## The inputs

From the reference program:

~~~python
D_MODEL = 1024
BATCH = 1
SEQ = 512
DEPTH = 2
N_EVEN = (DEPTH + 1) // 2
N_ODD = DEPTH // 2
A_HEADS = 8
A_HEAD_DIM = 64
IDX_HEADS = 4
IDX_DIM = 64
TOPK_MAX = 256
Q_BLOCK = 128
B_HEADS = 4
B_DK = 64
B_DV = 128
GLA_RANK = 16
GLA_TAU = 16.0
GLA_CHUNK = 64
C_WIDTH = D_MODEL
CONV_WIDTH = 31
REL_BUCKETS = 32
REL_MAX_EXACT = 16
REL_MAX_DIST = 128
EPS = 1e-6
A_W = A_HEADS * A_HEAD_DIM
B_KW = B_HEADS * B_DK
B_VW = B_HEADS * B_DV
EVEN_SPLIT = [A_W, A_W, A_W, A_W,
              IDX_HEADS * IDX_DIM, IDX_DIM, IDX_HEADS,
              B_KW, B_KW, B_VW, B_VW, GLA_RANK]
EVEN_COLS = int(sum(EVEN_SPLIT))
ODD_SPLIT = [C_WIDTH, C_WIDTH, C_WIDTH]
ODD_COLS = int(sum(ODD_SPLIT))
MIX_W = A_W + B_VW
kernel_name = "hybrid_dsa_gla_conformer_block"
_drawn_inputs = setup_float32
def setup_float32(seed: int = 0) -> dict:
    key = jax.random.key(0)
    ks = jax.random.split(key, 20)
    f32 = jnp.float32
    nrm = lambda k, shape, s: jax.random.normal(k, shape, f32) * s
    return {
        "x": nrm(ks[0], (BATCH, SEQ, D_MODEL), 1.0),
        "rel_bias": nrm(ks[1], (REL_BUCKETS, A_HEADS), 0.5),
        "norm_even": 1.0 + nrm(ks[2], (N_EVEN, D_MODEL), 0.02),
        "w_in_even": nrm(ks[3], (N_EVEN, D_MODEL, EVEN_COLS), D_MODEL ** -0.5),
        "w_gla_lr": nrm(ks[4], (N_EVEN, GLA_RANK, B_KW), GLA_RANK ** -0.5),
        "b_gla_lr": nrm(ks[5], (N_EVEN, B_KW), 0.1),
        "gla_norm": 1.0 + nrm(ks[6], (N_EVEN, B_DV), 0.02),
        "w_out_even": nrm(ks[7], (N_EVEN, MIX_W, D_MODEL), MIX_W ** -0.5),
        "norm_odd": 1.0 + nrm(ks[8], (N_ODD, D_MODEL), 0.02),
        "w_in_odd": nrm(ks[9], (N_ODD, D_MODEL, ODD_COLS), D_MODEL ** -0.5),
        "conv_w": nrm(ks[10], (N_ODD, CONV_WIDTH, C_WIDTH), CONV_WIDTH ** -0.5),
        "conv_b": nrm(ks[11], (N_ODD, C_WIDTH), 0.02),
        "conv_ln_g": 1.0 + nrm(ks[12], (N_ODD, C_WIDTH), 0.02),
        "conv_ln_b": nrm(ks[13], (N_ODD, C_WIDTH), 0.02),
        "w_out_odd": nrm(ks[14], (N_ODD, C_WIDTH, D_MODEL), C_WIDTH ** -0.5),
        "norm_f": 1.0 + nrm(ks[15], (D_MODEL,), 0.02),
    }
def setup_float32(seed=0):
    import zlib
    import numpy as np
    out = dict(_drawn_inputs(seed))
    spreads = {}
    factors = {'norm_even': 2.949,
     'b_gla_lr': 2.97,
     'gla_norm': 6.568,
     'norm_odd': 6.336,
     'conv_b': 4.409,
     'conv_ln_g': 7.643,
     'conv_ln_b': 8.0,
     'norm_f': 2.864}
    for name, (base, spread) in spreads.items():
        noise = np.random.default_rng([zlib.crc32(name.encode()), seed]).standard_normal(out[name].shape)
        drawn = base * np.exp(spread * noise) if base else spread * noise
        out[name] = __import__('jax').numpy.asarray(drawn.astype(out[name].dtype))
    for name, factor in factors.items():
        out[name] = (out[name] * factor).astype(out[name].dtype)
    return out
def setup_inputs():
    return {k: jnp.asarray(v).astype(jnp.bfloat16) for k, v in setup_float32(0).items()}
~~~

────

From the entries above, write out only the lines starting at the line that holds "B_KW = B_HEADS * B_DK" and ending at the line that holds "MIX_W, D_MODEL), MIX_W", keeping both and matching them exactly.

B_KW = B_HEADS * B_DK
B_VW = B_HEADS * B_DV
EVEN_SPLIT = [A_W, A_W, A_W, A_W,
              IDX_HEADS * IDX_DIM, IDX_DIM, IDX_HEADS,
              B_KW, B_KW, B_VW, B_VW, GLA_RANK]
EVEN_COLS = int(sum(EVEN_SPLIT))
ODD_SPLIT = [C_WIDTH, C_WIDTH, C_WIDTH]
ODD_COLS = int(sum(ODD_SPLIT))
MIX_W = A_W + B_VW
kernel_name = "hybrid_dsa_gla_conformer_block"
_drawn_inputs = setup_float32
def setup_float32(seed: int = 0) -> dict:
    key = jax.random.key(0)
    ks = jax.random.split(key, 20)
    f32 = jnp.float32
    nrm = lambda k, shape, s: jax.random.normal(k, shape, f32) * s
    return {
        "x": nrm(ks[0], (BATCH, SEQ, D_MODEL), 1.0),
        "rel_bias": nrm(ks[1], (REL_BUCKETS, A_HEADS), 0.5),
        "norm_even": 1.0 + nrm(ks[2], (N_EVEN, D_MODEL), 0.02),
        "w_in_even": nrm(ks[3], (N_EVEN, D_MODEL, EVEN_COLS), D_MODEL ** -0.5),
        "w_gla_lr": nrm(ks[4], (N_EVEN, GLA_RANK, B_KW), GLA_RANK ** -0.5),
        "b_gla_lr": nrm(ks[5], (N_EVEN, B_KW), 0.1),
        "gla_norm": 1.0 + nrm(ks[6], (N_EVEN, B_DV), 0.02),
        "w_out_even": nrm(ks[7], (N_EVEN, MIX_W, D_MODEL), MIX_W ** -0.5),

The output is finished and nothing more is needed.